WHAT THIS TASK INVOLVES. Among the entries below, please repeat exactly and only the lines from the line containing "- Evacuation adds" to the line containing "6. A steady", both lines included.

(DATA TO EXAMINE begins)

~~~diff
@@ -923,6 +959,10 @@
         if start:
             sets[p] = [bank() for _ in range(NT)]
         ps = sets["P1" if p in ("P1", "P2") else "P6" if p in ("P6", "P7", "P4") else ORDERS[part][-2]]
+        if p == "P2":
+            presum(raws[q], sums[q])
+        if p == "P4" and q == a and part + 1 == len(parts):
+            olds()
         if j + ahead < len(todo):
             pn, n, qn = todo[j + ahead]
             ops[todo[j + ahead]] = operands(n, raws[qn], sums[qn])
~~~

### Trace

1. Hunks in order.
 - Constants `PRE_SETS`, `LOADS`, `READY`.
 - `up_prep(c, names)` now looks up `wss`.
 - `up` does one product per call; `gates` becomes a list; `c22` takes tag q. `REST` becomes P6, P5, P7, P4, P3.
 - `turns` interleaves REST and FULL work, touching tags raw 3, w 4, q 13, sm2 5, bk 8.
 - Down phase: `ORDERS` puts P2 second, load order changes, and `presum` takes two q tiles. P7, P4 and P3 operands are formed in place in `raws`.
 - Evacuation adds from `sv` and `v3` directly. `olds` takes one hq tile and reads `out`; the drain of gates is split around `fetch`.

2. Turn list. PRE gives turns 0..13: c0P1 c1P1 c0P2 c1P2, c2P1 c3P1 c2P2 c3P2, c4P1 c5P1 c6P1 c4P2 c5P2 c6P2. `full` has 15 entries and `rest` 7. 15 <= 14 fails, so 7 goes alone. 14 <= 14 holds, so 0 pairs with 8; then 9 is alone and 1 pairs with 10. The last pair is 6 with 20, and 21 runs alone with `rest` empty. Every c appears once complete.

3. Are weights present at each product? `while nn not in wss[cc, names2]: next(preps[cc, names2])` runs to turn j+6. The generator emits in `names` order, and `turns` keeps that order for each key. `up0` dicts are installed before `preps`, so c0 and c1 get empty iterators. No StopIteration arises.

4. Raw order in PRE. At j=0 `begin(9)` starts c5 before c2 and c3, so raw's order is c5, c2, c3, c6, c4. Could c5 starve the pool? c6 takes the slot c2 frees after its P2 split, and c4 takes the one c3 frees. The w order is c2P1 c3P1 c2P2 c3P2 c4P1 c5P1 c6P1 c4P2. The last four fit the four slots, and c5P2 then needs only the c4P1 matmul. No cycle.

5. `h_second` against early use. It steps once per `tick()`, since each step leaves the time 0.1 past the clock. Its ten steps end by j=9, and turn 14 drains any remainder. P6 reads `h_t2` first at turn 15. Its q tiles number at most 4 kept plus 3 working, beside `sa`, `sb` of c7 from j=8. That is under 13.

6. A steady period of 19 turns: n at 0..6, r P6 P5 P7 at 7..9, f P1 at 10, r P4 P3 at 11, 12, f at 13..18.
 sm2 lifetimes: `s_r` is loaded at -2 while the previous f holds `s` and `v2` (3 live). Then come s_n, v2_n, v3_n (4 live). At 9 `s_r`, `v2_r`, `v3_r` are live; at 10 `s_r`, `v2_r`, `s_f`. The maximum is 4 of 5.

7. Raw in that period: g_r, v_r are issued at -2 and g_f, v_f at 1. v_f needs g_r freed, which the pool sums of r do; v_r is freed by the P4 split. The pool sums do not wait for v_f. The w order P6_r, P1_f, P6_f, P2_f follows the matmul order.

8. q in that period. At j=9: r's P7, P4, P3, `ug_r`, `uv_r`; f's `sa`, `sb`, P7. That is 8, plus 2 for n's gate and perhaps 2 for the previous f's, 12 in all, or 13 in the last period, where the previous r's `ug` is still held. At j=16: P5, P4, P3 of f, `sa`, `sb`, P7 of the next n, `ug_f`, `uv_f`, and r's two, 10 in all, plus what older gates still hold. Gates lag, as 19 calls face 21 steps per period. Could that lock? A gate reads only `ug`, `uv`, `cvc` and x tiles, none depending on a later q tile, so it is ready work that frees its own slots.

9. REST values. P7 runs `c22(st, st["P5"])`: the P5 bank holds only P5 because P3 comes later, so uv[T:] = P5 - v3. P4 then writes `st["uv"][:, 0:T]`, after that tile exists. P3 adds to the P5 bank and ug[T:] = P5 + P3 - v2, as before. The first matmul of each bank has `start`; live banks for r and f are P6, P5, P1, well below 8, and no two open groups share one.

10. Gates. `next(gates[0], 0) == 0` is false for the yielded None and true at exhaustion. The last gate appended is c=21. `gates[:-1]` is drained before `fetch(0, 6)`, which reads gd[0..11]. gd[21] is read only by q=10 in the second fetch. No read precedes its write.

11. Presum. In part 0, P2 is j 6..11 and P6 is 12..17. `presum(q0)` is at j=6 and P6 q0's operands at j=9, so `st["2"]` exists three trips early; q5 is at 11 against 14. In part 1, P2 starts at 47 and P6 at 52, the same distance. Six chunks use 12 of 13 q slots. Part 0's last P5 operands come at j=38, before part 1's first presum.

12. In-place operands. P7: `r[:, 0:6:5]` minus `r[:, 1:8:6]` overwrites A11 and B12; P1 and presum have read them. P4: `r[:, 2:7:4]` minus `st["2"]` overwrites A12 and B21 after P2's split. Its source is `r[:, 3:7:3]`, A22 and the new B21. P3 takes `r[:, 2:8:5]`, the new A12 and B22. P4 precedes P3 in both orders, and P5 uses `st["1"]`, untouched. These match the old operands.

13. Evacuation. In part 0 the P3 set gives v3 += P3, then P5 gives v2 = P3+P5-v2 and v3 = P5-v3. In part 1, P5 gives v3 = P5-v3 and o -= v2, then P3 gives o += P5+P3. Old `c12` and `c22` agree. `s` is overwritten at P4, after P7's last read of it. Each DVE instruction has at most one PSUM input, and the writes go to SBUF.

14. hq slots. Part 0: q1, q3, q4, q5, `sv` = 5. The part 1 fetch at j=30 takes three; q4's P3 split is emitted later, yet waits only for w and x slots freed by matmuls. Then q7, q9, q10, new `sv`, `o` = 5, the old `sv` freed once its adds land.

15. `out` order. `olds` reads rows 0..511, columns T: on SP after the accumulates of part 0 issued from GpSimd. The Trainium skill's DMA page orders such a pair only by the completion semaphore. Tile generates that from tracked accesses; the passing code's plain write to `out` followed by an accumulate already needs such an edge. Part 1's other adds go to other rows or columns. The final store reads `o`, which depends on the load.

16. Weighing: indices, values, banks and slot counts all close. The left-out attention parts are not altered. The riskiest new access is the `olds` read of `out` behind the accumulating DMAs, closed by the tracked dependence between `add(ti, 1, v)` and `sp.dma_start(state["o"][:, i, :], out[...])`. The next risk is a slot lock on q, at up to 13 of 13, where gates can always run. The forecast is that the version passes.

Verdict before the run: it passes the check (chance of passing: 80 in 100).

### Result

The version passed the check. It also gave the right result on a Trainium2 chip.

(DATA TO EXAMINE ends)

RESULT OF THE TASK.
 - Evacuation adds from `sv` and `v3` directly. `olds` takes one hq tile and reads `out`; the drain of gates is split around `fetch`.

2. Turn list. PRE gives turns 0..13: c0P1 c1P1 c0P2 c1P2, c2P1 c3P1 c2P2 c3P2, c4P1 c5P1 c6P1 c4P2 c5P2 c6P2. `full` has 15 entries and `rest` 7. 15 <= 14 fails, so 7 goes alone. 14 <= 14 holds, so 0 pairs with 8; then 9 is alone and 1 pairs with 10. The last pair is 6 with 20, and 21 runs alone with `rest` empty. Every c appears once complete.

3. Are weights present at each product? `while nn not in wss[cc, names2]: next(preps[cc, names2])` runs to turn j+6. The generator emits in `names` order, and `turns` keeps that order for each key. `up0` dicts are installed before `preps`, so c0 and c1 get empty iterators. No StopIteration arises.

4. Raw order in PRE. At j=0 `begin(9)` starts c5 before c2 and c3, so raw's order is c5, c2, c3, c6, c4. Could c5 starve the pool? c6 takes the slot c2 frees after its P2 split, and c4 takes the one c3 frees. The w order is c2P1 c3P1 c2P2 c3P2 c4P1 c5P1 c6P1 c4P2. The last four fit the four slots, and c5P2 then needs only the c4P1 matmul. No cycle.

5. `h_second` against early use. It steps once per `tick()`, since each step leaves the time 0.1 past the clock. Its ten steps end by j=9, and turn 14 drains any remainder. P6 reads `h_t2` first at turn 15. Its q tiles number at most 4 kept plus 3 working, beside `sa`, `sb` of c7 from j=8. That is under 13.

6. A steady period of 19 turns: n at 0..6, r P6 P5 P7 at 7..9, f P1 at 10, r P4 P3 at 11, 12, f at 13..18.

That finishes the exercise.